__Exercise__:
Only a number is wanted here: how many lines in the entries below contain the word "small".

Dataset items
========================================================================
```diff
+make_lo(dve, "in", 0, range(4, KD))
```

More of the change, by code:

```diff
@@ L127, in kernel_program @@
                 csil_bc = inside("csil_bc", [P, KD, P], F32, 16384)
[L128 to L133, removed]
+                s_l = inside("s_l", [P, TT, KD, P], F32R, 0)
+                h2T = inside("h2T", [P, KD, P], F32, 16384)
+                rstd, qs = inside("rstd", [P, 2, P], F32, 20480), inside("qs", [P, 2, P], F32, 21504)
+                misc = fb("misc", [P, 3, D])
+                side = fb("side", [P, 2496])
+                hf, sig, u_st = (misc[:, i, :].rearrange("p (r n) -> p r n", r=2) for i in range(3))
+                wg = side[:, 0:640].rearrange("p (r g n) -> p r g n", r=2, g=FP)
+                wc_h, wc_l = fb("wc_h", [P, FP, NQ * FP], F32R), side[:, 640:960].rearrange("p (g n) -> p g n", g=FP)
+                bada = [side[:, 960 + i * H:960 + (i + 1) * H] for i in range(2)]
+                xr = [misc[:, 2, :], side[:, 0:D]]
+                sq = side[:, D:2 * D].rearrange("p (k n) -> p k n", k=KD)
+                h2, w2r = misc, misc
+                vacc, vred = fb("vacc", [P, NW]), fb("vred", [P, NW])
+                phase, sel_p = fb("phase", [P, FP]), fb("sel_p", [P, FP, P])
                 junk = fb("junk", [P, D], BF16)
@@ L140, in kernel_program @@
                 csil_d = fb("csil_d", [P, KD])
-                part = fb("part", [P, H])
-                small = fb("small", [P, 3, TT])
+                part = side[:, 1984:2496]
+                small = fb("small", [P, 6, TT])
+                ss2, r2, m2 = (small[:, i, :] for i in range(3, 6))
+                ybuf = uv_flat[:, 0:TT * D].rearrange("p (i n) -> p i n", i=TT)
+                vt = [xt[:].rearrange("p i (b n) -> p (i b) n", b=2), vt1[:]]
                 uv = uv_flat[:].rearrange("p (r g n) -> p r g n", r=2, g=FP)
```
========================================================================
__Task answer__:
3